(Items from a dataset)
*-*-*

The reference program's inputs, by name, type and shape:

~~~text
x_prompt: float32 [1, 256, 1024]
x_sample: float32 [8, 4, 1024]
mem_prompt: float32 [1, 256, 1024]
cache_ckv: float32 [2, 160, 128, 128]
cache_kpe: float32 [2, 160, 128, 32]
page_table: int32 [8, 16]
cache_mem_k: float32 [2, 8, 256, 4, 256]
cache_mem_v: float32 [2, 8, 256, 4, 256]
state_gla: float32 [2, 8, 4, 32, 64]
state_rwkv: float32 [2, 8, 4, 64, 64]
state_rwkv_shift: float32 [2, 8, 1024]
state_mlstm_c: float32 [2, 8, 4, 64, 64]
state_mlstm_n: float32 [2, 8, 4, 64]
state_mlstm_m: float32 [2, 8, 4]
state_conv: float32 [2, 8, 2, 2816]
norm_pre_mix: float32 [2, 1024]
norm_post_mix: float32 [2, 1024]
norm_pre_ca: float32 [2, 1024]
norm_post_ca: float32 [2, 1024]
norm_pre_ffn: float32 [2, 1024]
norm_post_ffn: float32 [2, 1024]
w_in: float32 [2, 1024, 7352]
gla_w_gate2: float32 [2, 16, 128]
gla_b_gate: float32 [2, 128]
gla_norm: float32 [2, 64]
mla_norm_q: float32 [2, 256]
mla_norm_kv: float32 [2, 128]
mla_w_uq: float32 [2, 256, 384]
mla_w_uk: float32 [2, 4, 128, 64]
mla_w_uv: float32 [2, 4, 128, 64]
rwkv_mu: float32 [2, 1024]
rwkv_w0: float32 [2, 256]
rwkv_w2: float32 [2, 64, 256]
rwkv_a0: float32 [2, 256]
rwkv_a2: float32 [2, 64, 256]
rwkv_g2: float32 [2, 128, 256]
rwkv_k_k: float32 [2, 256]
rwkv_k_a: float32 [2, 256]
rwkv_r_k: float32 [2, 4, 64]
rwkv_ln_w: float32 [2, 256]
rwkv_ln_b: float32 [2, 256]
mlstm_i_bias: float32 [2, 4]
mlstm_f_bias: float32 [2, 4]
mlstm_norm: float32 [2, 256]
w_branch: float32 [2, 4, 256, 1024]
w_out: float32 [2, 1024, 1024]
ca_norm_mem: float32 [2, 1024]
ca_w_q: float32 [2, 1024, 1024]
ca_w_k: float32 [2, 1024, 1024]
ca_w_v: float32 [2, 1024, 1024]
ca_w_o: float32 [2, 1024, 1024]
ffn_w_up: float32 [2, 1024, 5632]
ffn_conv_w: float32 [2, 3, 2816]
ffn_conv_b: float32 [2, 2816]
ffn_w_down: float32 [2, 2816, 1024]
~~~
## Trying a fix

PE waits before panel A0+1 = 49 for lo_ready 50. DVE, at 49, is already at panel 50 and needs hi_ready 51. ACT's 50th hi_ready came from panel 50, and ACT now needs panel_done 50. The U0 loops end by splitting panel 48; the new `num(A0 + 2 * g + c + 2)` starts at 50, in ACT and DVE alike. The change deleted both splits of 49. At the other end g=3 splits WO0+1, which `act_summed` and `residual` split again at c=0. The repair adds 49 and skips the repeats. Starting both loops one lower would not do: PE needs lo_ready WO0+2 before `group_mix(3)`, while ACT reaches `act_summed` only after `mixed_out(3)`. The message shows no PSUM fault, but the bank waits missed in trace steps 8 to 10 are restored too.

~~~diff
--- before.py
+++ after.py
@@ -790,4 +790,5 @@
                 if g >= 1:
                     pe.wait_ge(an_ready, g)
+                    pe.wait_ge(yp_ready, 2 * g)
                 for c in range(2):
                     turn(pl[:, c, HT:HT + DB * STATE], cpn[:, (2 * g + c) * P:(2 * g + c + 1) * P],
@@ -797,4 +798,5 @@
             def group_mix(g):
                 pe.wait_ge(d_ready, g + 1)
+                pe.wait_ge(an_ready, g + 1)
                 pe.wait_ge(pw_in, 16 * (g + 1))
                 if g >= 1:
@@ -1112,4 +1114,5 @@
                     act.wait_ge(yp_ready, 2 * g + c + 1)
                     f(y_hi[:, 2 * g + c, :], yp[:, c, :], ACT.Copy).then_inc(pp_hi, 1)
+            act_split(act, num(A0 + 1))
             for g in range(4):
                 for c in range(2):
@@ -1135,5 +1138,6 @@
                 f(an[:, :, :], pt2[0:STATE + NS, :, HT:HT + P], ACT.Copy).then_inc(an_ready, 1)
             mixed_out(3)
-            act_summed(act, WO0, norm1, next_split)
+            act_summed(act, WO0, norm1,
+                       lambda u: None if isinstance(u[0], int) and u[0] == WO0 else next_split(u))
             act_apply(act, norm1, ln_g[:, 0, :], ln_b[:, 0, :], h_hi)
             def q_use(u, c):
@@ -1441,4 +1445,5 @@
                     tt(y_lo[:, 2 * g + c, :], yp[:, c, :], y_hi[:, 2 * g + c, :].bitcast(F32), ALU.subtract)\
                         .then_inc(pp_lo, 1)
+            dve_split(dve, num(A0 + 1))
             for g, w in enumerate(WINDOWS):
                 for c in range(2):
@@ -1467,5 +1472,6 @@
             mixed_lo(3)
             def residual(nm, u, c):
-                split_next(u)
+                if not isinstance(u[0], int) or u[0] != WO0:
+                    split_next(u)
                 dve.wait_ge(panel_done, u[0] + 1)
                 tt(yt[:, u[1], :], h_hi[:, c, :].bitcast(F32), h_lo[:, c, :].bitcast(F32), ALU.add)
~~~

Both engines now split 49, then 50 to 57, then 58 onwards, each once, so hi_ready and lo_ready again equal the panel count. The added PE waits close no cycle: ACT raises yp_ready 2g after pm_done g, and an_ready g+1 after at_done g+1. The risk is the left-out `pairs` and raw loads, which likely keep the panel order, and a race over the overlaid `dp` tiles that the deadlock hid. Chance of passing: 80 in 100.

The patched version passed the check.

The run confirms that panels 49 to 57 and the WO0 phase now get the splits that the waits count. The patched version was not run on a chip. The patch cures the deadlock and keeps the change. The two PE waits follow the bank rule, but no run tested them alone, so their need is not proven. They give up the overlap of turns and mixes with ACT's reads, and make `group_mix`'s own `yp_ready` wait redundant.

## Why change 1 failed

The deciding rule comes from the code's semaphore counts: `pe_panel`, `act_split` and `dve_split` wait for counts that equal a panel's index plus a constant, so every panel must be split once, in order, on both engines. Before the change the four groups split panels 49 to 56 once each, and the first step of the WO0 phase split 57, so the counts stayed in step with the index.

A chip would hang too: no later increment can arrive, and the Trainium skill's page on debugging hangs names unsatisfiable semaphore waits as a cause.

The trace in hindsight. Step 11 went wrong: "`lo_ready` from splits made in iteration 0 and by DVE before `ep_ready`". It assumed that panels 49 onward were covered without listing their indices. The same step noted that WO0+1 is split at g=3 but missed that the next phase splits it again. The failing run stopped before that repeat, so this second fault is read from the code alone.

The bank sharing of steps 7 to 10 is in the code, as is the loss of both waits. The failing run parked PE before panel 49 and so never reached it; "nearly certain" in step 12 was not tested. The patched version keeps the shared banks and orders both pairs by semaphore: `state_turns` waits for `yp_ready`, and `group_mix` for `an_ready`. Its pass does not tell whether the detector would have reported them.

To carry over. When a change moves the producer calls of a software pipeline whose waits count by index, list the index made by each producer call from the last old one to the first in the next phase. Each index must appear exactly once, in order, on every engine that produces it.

*-*-*

== Exercise requirements ==
Some lines above hold the word "chip". Copy all of them.

== Exercise solution ==
The run confirms that panels 49 to 57 and the WO0 phase now get the splits that the waits count. The patched version was not run on a chip. The patch cures the deadlock and keeps the change. The two PE waits follow the bank rule, but no run tested them alone, so their need is not proven. They give up the overlap of turns and mixes with ACT's reads, and make `group_mix`'s own `yp_ready` wait redundant.
A chip would hang too: no later increment can arrive, and the Trainium skill's page on debugging hangs names unsatisfiable semaphore waits as a cause.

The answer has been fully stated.